___ The records ___

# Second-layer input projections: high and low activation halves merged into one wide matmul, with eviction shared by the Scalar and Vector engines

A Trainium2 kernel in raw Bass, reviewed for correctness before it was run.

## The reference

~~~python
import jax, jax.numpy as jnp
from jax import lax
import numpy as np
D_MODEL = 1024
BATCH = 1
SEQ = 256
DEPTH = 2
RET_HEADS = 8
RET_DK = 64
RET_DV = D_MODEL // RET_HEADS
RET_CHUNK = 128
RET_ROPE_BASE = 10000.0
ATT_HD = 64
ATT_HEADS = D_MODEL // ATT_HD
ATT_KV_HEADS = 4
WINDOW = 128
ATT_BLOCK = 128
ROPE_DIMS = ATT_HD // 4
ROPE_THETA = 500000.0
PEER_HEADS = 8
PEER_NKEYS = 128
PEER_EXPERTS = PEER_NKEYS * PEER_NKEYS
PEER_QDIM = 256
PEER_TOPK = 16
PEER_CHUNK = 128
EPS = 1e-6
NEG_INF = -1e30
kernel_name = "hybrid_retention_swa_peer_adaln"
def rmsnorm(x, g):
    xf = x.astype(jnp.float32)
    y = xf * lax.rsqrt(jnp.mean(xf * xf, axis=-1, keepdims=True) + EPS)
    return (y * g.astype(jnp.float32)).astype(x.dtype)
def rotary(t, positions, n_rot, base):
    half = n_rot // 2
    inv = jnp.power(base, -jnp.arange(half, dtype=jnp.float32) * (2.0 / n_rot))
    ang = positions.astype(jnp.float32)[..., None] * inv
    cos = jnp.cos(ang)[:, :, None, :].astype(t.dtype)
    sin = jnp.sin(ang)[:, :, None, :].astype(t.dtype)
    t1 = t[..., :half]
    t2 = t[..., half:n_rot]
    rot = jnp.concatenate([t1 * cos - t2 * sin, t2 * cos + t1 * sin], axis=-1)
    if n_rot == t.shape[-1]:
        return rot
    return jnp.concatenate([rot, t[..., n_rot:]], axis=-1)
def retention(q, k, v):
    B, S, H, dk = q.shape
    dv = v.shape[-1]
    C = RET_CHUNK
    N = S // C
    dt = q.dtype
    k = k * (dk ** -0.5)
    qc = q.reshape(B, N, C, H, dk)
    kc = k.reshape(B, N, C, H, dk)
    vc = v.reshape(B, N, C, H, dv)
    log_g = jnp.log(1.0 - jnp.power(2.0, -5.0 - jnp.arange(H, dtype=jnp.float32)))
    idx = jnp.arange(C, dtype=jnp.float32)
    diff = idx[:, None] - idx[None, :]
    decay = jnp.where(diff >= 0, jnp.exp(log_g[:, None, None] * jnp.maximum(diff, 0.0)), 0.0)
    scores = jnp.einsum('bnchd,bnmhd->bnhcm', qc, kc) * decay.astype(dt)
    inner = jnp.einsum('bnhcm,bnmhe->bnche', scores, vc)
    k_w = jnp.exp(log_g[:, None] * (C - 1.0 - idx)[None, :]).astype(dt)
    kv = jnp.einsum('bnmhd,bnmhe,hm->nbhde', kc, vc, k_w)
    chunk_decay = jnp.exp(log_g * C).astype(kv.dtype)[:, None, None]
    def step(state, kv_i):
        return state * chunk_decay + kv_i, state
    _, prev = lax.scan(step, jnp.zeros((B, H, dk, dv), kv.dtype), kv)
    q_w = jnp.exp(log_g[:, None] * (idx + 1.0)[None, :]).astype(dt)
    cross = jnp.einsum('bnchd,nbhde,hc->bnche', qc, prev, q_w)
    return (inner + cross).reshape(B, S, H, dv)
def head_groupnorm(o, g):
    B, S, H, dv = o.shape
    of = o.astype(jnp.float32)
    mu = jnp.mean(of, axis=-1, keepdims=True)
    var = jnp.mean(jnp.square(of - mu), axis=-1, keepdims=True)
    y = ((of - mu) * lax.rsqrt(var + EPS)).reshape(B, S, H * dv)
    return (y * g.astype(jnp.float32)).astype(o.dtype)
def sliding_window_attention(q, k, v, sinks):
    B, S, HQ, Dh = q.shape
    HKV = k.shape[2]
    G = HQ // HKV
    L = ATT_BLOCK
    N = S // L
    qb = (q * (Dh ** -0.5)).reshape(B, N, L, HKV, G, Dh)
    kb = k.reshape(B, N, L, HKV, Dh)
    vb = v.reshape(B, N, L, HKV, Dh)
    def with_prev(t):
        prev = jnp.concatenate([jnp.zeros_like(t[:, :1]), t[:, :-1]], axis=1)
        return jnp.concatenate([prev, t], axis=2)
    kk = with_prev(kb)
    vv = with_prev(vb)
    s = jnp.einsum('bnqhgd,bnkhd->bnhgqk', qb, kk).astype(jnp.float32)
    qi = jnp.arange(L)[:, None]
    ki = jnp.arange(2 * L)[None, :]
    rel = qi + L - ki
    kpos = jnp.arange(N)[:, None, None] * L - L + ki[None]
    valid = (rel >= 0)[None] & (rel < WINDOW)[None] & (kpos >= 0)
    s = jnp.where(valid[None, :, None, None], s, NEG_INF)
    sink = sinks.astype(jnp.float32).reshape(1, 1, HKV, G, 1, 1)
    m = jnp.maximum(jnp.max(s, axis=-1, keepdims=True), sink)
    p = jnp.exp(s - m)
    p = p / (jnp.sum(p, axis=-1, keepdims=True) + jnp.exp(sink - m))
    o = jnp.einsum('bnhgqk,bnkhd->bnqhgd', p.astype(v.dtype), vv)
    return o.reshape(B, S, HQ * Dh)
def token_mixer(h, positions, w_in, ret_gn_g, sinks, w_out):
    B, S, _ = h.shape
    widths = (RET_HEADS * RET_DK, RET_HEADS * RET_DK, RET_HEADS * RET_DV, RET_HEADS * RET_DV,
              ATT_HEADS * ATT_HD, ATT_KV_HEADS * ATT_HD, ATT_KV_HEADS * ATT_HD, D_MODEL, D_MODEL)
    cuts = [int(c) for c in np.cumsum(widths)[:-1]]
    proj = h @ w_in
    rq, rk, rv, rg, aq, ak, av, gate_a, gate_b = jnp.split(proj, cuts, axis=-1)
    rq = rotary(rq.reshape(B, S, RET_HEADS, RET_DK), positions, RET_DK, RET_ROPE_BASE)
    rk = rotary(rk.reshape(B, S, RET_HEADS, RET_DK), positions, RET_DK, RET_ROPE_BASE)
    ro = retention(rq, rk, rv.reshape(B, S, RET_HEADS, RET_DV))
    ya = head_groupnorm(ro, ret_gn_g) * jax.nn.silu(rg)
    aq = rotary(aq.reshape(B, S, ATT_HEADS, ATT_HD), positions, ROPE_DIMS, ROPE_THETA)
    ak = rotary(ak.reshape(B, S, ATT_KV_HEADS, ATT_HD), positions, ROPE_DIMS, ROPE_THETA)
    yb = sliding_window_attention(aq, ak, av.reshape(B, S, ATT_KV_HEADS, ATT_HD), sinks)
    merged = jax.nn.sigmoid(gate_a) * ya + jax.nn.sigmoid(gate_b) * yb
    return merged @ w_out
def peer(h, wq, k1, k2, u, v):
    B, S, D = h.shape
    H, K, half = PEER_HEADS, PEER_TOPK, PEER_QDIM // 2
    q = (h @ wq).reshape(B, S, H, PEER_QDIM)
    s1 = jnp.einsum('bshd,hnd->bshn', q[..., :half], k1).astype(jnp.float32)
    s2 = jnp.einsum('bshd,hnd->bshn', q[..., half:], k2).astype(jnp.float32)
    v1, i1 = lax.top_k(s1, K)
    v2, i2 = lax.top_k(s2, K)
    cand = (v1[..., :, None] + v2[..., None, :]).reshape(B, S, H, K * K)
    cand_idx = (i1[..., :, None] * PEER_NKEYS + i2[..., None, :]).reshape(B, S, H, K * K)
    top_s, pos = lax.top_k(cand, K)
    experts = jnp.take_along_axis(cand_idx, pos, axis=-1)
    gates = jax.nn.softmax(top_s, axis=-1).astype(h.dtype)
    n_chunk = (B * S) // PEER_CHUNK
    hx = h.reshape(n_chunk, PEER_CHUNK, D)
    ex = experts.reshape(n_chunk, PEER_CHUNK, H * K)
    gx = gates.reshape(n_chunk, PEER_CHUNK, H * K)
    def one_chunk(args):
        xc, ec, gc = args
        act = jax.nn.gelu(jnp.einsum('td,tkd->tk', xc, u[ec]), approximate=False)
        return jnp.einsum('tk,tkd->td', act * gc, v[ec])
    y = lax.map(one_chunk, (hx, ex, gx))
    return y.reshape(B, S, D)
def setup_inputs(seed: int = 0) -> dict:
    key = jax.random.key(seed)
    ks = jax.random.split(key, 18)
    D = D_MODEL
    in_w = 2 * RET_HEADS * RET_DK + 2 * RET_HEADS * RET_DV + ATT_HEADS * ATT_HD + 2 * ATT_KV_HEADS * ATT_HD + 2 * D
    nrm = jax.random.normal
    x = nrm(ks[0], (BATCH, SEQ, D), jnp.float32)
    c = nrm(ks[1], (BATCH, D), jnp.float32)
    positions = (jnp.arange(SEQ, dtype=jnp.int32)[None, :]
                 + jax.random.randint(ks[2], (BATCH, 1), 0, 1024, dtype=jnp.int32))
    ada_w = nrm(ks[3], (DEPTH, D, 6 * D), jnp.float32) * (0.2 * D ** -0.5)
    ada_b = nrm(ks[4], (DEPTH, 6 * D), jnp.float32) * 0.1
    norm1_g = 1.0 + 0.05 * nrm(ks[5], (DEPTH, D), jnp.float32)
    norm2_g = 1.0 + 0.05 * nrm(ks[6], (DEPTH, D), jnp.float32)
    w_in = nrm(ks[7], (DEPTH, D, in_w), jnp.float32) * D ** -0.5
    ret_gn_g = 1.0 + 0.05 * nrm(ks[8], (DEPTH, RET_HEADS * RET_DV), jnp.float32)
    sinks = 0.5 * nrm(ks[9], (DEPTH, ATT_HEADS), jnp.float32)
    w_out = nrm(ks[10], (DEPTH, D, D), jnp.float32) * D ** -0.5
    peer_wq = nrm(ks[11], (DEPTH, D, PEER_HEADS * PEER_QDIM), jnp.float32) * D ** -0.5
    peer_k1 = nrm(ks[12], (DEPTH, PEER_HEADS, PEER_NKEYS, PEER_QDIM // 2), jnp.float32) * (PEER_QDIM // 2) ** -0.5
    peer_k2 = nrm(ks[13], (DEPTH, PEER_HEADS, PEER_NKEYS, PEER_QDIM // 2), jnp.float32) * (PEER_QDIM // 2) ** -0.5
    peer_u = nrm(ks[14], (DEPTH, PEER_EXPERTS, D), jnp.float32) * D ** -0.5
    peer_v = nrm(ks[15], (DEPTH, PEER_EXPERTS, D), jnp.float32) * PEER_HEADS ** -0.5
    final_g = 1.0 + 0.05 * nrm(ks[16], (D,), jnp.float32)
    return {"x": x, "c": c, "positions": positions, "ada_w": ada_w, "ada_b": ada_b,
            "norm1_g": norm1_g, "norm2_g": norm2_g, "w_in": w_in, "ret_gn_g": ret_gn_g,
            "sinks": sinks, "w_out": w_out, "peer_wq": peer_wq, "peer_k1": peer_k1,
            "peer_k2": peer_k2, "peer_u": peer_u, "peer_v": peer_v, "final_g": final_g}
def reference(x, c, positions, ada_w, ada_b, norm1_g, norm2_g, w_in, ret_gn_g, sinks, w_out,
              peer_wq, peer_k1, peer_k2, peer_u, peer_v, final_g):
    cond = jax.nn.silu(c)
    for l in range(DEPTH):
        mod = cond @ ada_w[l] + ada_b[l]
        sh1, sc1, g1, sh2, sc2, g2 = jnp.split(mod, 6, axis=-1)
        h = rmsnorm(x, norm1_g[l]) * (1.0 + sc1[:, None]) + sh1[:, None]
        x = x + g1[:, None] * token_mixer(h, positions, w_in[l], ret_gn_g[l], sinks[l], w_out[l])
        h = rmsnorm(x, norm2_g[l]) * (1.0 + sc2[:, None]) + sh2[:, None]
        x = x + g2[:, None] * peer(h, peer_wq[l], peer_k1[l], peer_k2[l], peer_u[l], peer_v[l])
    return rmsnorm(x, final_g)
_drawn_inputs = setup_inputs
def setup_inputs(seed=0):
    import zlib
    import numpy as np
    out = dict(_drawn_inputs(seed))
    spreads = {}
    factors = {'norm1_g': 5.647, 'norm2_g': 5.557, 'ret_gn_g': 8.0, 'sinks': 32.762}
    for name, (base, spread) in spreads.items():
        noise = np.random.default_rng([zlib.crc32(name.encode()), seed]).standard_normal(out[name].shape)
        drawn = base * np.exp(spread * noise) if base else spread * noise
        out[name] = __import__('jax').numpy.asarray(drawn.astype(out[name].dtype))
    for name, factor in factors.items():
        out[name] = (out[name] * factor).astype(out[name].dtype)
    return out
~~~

___

Can you repeat, word for word, every line above from the one containing "experts = jnp.take_along_axis(cand_idx, pos, axis=-1)" down to the one containing "ex = experts.reshape(n_chunk, PEER_CHUNK, H", including both?

    experts = jnp.take_along_axis(cand_idx, pos, axis=-1)
    gates = jax.nn.softmax(top_s, axis=-1).astype(h.dtype)
    n_chunk = (B * S) // PEER_CHUNK
    hx = h.reshape(n_chunk, PEER_CHUNK, D)
    ex = experts.reshape(n_chunk, PEER_CHUNK, H * K)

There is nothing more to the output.